*** THE INPUT Section Begins ***
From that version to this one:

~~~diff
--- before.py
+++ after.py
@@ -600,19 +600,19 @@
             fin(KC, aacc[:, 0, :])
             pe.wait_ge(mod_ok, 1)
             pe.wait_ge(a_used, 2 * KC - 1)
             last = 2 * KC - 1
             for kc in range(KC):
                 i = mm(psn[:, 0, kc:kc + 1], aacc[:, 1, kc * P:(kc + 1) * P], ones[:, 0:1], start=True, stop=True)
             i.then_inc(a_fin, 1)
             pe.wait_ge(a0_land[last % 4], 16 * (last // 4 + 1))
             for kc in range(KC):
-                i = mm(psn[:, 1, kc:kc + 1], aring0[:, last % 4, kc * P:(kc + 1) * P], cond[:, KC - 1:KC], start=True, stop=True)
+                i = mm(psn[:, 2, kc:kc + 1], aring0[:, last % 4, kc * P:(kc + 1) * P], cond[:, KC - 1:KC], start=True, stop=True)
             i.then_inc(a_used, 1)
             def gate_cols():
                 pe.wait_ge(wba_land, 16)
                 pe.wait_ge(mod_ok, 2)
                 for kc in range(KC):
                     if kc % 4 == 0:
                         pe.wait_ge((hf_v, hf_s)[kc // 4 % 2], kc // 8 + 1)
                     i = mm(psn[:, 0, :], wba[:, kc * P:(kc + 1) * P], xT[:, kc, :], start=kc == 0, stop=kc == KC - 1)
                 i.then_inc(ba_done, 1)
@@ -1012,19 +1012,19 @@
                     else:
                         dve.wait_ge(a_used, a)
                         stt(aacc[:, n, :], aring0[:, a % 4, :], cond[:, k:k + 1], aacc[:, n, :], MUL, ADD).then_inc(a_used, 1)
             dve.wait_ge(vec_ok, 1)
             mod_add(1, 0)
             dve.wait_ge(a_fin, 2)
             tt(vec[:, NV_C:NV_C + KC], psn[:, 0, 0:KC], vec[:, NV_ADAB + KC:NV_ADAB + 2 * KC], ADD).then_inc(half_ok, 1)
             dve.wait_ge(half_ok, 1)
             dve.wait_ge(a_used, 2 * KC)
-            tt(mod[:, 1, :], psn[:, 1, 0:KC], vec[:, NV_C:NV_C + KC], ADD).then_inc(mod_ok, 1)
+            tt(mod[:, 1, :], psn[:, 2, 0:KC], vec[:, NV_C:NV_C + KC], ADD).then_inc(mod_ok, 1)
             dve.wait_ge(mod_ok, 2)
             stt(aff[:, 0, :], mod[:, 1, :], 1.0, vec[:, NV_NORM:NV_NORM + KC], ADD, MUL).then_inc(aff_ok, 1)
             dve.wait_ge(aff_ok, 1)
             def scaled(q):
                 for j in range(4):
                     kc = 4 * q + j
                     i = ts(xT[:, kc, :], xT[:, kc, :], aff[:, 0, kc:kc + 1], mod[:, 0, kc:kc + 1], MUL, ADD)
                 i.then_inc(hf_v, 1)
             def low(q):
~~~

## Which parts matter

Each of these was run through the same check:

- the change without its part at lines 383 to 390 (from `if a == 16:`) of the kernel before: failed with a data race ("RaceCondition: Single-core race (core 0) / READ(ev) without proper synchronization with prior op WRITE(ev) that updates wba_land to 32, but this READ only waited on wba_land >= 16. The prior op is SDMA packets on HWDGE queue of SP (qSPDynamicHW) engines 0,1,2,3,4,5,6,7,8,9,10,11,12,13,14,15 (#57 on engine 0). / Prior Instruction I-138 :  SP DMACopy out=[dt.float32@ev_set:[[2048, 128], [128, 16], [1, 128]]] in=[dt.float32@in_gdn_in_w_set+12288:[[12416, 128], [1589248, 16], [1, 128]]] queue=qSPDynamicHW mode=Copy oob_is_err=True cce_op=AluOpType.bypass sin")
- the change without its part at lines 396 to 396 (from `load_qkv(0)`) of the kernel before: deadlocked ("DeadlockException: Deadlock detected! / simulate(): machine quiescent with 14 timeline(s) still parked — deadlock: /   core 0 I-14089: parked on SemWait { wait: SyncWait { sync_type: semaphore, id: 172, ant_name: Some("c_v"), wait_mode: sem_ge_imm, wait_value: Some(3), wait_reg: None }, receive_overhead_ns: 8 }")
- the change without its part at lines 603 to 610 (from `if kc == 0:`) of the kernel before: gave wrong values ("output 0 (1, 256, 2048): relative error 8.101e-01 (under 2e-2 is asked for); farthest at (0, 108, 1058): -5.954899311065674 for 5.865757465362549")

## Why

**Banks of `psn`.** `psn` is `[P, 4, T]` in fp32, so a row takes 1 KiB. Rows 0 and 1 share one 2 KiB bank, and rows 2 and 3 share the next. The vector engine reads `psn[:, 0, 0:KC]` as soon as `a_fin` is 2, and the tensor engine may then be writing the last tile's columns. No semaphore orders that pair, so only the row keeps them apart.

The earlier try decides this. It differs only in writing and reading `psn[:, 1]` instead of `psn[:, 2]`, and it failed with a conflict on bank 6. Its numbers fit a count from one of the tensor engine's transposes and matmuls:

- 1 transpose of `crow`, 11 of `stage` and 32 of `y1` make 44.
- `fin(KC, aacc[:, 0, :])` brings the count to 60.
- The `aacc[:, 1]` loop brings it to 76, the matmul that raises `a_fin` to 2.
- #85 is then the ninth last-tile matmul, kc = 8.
*** THE INPUT Section Ends ***
→ **PROBLEM TO SOLVE**
In restating the data, begin at its first line, reproduce each line word for word, and conclude with the line that contains "i.then_inc(a_used, 1)".

→ **RESPONSE AREA**
From that version to this one:

~~~diff
--- before.py
+++ after.py
@@ -600,19 +600,19 @@
             fin(KC, aacc[:, 0, :])
             pe.wait_ge(mod_ok, 1)
             pe.wait_ge(a_used, 2 * KC - 1)
             last = 2 * KC - 1
             for kc in range(KC):
                 i = mm(psn[:, 0, kc:kc + 1], aacc[:, 1, kc * P:(kc + 1) * P], ones[:, 0:1], start=True, stop=True)
             i.then_inc(a_fin, 1)
             pe.wait_ge(a0_land[last % 4], 16 * (last // 4 + 1))
             for kc in range(KC):
-                i = mm(psn[:, 1, kc:kc + 1], aring0[:, last % 4, kc * P:(kc + 1) * P], cond[:, KC - 1:KC], start=True, stop=True)
+                i = mm(psn[:, 2, kc:kc + 1], aring0[:, last % 4, kc * P:(kc + 1) * P], cond[:, KC - 1:KC], start=True, stop=True)
             i.then_inc(a_used, 1)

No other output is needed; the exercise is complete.